Task description: Given the entries that follow, write out exactly the lines starting at the one containing "11. Pool product." and ending at the one containing "from hgrn on.", both ends included, and only those.

== Raw data

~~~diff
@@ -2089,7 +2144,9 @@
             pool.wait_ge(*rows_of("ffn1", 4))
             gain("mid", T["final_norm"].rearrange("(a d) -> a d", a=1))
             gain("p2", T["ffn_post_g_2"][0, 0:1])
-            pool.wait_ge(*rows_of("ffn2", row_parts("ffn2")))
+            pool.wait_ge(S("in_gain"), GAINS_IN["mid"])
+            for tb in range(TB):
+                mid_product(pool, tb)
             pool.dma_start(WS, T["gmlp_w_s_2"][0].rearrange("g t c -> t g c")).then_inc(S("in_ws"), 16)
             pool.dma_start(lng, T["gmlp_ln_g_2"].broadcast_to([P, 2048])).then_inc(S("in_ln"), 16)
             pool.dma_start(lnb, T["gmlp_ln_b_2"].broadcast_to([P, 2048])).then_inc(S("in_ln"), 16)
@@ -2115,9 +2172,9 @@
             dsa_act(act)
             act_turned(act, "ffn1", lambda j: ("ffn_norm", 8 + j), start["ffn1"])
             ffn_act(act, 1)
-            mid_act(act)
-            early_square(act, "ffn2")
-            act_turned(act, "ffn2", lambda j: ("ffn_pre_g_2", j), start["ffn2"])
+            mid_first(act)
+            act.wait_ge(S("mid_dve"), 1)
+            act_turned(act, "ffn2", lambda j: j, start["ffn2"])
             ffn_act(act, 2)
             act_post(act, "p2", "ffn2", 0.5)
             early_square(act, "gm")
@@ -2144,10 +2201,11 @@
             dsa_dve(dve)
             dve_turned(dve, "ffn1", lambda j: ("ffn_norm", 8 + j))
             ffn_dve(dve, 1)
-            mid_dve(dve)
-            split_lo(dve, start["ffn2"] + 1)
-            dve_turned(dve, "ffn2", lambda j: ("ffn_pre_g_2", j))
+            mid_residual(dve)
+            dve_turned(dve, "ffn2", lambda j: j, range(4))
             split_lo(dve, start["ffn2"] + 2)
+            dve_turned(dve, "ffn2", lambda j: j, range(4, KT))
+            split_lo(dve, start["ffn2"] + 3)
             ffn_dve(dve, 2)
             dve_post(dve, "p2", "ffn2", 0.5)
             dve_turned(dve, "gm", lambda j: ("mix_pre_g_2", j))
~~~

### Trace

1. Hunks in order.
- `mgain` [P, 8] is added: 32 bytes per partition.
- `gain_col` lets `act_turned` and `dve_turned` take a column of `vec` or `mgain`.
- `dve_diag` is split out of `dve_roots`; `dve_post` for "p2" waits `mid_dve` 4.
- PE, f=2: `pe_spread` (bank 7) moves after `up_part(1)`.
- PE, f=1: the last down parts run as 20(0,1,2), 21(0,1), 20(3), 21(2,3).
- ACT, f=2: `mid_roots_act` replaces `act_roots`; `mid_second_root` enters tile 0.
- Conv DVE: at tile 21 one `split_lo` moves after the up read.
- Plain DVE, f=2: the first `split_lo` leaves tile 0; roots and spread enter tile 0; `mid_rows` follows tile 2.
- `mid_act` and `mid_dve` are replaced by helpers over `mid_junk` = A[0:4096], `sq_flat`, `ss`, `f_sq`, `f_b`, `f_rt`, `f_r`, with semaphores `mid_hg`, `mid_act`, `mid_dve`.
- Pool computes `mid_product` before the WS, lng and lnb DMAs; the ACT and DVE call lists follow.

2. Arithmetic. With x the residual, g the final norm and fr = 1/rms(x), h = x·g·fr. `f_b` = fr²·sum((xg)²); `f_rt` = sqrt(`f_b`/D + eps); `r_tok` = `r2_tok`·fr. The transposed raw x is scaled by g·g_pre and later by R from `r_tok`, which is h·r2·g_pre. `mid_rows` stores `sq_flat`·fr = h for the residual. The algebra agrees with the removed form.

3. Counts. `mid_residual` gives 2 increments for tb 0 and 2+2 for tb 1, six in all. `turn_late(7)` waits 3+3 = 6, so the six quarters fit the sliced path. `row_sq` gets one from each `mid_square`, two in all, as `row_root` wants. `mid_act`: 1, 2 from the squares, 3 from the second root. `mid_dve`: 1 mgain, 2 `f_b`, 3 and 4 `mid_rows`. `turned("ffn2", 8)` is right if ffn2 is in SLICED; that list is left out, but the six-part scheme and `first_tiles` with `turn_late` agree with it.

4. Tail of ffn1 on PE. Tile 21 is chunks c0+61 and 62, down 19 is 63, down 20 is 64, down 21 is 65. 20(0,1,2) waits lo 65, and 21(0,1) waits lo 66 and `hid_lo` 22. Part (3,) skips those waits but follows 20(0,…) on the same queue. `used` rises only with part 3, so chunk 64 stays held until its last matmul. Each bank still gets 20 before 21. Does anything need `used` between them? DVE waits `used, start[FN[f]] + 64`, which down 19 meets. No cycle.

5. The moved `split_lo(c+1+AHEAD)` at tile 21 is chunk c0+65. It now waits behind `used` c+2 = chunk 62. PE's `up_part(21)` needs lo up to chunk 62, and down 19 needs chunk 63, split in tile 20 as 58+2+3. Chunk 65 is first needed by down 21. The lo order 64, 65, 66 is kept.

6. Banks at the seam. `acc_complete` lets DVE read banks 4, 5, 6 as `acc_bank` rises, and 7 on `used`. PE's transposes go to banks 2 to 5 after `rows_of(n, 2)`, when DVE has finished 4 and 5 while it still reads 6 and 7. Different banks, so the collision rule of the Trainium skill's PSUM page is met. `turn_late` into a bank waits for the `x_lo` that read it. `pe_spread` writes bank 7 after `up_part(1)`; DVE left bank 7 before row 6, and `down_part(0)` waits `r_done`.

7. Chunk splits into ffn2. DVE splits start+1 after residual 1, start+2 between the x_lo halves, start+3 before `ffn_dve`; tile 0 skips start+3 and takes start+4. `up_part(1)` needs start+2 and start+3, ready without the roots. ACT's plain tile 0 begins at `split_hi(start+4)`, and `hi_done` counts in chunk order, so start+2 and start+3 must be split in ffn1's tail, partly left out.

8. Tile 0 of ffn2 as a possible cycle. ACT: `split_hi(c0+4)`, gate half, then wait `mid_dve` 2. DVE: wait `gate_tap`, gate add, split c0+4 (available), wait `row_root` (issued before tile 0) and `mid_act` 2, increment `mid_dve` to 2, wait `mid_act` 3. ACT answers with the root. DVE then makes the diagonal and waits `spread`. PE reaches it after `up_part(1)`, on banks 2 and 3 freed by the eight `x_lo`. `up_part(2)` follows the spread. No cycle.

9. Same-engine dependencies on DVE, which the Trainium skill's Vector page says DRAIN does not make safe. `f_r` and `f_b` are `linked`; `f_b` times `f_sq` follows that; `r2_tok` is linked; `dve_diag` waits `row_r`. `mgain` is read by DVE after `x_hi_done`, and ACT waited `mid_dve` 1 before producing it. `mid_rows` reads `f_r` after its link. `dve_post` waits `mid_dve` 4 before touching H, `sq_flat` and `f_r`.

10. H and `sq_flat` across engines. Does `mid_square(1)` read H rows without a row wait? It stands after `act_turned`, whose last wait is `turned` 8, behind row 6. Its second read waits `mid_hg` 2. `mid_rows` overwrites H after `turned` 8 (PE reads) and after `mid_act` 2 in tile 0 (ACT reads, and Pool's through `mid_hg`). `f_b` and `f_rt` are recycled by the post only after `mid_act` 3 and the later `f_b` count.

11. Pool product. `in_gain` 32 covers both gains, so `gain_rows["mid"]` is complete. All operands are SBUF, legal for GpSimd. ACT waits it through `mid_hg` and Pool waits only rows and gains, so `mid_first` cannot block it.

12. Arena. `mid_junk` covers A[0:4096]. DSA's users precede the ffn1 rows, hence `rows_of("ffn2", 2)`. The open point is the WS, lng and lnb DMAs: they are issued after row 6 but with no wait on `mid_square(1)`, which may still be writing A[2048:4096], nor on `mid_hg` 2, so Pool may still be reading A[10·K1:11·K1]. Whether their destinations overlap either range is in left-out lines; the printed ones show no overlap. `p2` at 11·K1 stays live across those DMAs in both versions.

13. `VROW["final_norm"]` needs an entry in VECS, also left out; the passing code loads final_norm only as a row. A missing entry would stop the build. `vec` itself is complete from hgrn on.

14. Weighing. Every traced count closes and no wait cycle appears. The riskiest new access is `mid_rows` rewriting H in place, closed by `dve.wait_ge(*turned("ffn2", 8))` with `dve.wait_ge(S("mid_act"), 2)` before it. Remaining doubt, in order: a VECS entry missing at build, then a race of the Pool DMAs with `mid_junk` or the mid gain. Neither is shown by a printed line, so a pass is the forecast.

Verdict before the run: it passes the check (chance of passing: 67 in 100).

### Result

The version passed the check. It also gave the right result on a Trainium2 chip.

====
== Raw data

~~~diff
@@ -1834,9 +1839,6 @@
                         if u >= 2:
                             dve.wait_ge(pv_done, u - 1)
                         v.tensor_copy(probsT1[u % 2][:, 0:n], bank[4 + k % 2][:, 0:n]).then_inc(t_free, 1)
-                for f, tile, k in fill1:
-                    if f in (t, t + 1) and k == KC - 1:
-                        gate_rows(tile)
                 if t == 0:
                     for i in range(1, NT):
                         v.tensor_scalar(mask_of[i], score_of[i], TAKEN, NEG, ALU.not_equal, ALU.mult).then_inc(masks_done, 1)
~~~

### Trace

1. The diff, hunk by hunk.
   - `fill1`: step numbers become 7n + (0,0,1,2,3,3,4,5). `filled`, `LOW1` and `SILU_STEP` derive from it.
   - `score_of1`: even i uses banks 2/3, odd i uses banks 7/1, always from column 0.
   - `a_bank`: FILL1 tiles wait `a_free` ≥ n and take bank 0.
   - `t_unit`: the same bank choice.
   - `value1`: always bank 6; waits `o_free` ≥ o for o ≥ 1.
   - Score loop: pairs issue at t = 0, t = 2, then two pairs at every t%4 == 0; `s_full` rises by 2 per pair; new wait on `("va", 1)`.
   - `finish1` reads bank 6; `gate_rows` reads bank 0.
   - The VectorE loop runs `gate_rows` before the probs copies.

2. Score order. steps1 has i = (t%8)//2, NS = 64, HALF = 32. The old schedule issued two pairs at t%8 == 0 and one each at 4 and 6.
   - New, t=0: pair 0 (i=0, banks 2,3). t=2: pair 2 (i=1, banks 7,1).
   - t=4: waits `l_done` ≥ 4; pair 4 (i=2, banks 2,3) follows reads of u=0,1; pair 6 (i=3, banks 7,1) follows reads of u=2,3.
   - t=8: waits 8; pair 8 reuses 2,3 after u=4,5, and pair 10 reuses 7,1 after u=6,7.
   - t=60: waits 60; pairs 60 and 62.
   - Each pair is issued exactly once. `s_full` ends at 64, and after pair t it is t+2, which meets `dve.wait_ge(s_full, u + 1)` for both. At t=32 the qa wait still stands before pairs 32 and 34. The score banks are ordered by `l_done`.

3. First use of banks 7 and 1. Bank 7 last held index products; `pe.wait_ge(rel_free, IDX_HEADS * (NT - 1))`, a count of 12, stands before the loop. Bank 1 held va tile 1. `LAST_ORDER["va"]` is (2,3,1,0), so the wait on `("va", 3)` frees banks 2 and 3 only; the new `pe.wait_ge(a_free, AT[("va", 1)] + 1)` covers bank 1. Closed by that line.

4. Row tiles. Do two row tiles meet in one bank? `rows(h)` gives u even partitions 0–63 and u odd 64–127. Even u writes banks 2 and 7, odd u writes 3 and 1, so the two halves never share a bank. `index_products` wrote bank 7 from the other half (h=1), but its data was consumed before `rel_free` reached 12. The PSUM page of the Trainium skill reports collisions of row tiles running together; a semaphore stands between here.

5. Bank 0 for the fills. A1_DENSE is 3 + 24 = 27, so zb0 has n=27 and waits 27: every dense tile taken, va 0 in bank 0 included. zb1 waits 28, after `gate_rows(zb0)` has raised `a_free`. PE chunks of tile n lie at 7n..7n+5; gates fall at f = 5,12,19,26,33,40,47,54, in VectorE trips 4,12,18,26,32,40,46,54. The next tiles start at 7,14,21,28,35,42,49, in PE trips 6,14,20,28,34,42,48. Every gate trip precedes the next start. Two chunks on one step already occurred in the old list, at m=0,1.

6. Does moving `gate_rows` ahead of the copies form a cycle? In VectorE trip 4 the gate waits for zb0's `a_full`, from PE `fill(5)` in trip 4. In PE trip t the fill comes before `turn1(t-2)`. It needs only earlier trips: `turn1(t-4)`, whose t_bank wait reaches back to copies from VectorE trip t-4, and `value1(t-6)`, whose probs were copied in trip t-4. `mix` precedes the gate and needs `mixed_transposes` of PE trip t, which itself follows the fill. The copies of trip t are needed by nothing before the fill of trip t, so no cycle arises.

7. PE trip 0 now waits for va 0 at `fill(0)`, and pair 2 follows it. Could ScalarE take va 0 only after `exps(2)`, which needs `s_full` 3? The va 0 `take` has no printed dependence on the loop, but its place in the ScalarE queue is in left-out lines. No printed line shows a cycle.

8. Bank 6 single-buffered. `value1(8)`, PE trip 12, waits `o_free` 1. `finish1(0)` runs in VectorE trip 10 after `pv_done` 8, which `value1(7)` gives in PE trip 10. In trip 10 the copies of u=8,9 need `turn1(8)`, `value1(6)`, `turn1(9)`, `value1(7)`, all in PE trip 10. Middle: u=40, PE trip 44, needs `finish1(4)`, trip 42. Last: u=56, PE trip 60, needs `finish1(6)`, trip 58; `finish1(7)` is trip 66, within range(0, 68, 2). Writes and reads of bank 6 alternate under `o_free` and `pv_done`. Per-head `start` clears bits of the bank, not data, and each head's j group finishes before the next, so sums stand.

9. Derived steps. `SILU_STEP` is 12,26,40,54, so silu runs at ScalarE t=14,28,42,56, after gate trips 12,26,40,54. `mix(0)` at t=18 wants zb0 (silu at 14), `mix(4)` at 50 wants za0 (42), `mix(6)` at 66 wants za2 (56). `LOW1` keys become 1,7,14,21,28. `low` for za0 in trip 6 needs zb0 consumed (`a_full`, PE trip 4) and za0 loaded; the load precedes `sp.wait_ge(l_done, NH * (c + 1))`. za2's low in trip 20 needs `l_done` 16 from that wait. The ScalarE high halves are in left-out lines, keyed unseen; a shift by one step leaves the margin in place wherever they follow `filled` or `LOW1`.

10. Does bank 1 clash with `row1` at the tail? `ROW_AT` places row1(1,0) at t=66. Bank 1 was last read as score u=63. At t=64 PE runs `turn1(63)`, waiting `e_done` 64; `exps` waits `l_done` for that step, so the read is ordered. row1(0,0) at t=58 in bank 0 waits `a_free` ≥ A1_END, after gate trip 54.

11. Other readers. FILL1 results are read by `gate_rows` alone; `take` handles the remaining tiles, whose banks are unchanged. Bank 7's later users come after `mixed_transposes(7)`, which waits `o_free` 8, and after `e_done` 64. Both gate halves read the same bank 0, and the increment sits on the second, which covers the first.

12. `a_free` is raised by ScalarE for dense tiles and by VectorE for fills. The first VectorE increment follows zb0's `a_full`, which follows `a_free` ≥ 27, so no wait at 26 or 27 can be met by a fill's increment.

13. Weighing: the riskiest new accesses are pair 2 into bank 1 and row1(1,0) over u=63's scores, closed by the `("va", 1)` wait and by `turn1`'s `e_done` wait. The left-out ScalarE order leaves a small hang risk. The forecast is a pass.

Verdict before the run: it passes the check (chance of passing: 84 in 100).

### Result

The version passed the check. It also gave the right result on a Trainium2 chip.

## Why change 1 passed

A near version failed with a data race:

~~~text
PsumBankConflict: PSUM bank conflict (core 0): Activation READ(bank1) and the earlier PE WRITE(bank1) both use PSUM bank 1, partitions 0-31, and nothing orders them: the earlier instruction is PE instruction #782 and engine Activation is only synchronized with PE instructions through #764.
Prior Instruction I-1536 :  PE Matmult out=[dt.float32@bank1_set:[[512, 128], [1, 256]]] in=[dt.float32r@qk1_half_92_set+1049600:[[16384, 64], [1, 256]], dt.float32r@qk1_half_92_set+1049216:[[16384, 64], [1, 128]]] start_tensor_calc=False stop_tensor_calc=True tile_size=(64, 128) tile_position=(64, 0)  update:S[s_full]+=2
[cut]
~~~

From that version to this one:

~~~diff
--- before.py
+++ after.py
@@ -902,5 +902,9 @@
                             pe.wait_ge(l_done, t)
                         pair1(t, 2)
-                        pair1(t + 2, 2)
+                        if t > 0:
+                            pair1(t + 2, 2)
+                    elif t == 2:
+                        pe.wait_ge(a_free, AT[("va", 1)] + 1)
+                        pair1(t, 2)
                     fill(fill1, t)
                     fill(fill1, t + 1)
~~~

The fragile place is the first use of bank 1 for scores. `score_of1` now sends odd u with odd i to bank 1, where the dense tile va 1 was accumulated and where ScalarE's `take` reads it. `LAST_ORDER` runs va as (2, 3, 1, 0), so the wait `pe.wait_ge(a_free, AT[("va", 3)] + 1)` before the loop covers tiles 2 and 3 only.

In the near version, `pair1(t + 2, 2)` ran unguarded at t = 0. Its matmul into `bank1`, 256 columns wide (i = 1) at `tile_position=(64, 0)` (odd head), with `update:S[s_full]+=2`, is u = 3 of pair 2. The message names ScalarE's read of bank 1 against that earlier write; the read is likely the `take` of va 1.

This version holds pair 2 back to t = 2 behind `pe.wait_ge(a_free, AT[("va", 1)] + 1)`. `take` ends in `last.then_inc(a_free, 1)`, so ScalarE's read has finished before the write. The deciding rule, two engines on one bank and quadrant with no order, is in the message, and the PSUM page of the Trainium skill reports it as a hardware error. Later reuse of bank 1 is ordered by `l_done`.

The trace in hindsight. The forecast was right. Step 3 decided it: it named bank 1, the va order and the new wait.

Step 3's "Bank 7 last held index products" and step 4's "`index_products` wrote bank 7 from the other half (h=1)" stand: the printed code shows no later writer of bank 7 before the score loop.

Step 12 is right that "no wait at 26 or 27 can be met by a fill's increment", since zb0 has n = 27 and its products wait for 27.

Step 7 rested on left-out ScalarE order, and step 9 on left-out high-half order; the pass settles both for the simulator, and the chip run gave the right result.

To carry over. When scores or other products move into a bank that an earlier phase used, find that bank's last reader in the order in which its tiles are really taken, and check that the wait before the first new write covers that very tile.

====

Completed task:
11. Pool product. `in_gain` 32 covers both gains, so `gain_rows["mid"]` is complete. All operands are SBUF, legal for GpSimd. ACT waits it through `mid_hg` and Pool waits only rows and gains, so `mid_first` cannot block it.

12. Arena. `mid_junk` covers A[0:4096]. DSA's users precede the ffn1 rows, hence `rows_of("ffn2", 2)`. The open point is the WS, lng and lnb DMAs: they are issued after row 6 but with no wait on `mid_square(1)`, which may still be writing A[2048:4096], nor on `mid_hg` 2, so Pool may still be reading A[10·K1:11·K1]. Whether their destinations overlap either range is in left-out lines; the printed ones show no overlap. `p2` at 11·K1 stays live across those DMAs in both versions.

13. `VROW["final_norm"]` needs an entry in VECS, also left out; the passing code loads final_norm only as a row. A missing entry would stop the build. `vec` itself is complete from hgrn on.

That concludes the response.